-------- Excerpted records --------
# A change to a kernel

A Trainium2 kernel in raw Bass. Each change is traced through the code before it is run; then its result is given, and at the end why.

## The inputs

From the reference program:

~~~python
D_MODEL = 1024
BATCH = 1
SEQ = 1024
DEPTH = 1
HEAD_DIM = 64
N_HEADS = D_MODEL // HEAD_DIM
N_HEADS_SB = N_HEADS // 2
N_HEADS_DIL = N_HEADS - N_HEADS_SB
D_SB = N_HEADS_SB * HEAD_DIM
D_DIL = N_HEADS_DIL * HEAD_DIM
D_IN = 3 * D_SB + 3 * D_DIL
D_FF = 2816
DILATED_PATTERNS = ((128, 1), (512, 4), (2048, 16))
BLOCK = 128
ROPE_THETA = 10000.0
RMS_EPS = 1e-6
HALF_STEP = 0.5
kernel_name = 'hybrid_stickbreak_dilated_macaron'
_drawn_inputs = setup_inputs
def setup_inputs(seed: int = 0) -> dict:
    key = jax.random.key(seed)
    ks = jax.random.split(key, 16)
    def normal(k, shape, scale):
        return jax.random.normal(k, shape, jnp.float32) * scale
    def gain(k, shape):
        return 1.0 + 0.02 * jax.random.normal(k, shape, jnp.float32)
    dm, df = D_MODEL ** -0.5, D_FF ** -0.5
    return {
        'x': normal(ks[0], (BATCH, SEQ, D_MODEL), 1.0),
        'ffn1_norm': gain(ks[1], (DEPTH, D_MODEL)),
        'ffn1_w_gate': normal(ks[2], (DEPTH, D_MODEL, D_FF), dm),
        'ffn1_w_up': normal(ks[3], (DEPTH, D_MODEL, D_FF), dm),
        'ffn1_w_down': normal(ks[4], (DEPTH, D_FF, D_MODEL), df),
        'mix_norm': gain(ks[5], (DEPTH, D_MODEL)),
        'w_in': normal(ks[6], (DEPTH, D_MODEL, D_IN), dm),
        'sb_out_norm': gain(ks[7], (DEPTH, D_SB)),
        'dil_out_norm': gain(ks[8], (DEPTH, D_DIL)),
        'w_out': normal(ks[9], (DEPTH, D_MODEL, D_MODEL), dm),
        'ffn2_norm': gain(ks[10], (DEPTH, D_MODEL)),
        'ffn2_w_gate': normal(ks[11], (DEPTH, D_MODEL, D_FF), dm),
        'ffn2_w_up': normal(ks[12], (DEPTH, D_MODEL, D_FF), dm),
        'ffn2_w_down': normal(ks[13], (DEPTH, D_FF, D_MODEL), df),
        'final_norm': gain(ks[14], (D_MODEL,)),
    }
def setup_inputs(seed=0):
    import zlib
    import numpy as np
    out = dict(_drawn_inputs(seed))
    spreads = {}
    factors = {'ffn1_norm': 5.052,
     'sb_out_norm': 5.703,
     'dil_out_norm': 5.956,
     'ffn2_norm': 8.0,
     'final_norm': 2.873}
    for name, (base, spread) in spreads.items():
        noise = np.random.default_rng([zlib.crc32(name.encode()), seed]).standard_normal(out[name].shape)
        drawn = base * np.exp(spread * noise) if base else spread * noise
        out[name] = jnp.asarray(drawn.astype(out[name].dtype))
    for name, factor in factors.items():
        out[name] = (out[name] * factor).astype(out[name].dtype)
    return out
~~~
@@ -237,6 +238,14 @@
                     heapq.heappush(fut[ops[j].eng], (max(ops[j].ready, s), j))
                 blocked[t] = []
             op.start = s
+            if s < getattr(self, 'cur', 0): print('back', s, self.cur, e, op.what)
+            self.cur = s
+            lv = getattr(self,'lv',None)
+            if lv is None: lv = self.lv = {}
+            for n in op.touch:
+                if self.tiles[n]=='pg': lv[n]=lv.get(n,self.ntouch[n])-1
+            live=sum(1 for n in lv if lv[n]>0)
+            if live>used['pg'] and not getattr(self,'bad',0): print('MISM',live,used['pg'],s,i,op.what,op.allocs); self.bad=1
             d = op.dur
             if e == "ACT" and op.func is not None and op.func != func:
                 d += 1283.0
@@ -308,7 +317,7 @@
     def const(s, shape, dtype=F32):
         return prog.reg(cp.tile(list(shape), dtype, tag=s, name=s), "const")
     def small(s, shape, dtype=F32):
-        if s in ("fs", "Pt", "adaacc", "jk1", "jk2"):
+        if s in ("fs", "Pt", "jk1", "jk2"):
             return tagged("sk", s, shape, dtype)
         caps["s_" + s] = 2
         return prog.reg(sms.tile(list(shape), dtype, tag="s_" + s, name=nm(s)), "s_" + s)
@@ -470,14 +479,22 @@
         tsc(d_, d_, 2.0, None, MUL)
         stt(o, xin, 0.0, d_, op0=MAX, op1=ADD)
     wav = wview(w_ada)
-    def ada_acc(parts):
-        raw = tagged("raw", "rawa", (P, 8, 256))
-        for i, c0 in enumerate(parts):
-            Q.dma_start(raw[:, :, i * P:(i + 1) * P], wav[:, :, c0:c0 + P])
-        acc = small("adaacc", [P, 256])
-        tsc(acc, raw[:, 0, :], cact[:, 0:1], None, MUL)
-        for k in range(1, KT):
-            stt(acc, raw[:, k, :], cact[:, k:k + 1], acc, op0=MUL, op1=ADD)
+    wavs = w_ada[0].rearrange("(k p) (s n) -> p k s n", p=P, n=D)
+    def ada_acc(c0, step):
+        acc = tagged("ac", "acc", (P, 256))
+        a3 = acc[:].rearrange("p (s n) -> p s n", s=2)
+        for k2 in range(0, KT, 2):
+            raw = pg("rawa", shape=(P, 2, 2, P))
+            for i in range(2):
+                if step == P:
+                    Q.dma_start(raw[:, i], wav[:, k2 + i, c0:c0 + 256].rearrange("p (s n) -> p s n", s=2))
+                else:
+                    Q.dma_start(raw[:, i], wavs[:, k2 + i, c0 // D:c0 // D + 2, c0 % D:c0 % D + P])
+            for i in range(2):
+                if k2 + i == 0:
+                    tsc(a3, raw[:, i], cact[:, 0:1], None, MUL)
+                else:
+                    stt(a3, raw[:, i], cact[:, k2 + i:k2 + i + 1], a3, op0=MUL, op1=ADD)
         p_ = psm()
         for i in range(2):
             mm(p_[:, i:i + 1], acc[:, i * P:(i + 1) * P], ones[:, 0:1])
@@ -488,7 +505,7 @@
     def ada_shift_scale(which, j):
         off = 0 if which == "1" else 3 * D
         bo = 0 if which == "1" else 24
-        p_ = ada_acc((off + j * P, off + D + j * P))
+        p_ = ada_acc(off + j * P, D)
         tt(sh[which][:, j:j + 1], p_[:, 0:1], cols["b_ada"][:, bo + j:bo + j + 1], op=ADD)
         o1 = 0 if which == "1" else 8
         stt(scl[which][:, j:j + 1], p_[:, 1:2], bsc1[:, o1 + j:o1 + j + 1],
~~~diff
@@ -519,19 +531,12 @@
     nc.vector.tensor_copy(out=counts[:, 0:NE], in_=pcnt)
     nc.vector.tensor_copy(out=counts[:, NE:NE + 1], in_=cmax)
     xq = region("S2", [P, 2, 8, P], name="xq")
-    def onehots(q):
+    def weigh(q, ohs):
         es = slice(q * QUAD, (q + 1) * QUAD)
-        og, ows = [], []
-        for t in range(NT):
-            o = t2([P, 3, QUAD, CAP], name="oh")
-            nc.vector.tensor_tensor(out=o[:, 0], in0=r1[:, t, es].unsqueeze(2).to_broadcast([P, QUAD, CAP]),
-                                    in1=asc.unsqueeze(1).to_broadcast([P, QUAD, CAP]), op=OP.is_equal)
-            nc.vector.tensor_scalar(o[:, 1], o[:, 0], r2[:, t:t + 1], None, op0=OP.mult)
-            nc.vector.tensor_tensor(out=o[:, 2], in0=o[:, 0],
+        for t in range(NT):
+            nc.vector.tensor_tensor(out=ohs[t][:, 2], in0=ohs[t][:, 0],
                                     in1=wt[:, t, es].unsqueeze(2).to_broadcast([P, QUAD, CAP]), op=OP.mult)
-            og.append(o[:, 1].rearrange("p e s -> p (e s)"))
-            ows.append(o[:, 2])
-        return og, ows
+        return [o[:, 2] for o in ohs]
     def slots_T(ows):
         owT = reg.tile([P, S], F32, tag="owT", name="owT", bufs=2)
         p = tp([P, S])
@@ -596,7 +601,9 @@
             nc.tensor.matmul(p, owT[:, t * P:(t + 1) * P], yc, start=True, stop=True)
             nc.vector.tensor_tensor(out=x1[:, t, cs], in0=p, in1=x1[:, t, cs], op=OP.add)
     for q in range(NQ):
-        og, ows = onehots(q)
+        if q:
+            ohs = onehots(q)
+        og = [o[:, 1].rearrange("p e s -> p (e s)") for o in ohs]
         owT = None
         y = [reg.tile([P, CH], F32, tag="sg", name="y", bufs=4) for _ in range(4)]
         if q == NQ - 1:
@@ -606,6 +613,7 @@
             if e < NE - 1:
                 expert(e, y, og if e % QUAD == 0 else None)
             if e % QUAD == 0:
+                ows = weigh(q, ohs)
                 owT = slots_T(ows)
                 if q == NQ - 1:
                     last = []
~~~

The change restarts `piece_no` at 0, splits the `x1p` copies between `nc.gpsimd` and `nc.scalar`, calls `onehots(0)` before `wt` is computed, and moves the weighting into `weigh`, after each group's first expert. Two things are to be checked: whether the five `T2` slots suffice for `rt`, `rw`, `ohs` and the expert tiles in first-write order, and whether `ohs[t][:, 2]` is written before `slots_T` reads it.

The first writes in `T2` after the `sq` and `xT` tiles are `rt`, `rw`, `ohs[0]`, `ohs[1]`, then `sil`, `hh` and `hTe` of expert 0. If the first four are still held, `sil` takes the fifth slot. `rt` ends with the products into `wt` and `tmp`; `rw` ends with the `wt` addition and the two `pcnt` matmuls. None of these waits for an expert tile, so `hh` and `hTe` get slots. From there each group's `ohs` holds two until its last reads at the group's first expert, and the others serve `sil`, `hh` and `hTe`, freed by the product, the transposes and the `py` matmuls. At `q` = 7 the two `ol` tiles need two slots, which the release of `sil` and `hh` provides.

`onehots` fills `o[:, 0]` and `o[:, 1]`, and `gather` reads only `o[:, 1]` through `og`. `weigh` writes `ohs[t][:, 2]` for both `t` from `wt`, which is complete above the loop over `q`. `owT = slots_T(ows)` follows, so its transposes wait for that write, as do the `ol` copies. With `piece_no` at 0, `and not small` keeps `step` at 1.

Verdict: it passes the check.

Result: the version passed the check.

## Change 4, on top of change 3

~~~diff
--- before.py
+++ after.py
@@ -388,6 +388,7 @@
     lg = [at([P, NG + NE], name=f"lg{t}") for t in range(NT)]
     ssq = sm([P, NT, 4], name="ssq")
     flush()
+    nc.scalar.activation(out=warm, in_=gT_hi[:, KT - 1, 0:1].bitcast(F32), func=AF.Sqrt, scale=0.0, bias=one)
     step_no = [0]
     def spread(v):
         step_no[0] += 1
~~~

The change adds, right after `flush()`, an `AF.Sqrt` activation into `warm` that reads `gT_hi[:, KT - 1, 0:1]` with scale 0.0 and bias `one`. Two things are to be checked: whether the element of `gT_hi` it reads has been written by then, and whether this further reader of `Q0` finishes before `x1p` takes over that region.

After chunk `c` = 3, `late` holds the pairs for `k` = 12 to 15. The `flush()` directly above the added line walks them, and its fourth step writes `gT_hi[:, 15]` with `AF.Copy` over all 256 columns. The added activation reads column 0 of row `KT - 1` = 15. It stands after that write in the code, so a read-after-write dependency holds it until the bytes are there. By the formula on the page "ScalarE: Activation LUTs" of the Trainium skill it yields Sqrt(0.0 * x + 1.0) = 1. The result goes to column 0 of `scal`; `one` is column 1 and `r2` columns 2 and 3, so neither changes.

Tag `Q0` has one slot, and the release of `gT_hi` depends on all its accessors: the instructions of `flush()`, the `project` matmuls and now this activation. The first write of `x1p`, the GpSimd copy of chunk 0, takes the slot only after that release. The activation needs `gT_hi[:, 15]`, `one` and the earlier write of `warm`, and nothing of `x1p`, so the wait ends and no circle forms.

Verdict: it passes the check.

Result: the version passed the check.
--------
*Work required:* Which lines of the records above contain the word "copies"? Report each one.

*Result of this exercise:*
The change restarts `piece_no` at 0, splits the `x1p` copies between `nc.gpsimd` and `nc.scalar`, calls `onehots(0)` before `wt` is computed, and moves the weighting into `weigh`, after each group's first expert. Two things are to be checked: whether the five `T2` slots suffice for `rt`, `rw`, `ohs` and the expert tiles in first-write order, and whether `ohs[t][:, 2]` is written before `slots_T` reads it.
`onehots` fills `o[:, 0]` and `o[:, 1]`, and `gather` reads only `o[:, 1]` through `og`. `weigh` writes `ohs[t][:, 2]` for both `t` from `wt`, which is complete above the loop over `q`. `owT = slots_T(ows)` follows, so its transposes wait for that write, as do the `ol` copies. With `piece_no` at 0, `and not small` keeps `step` at 1.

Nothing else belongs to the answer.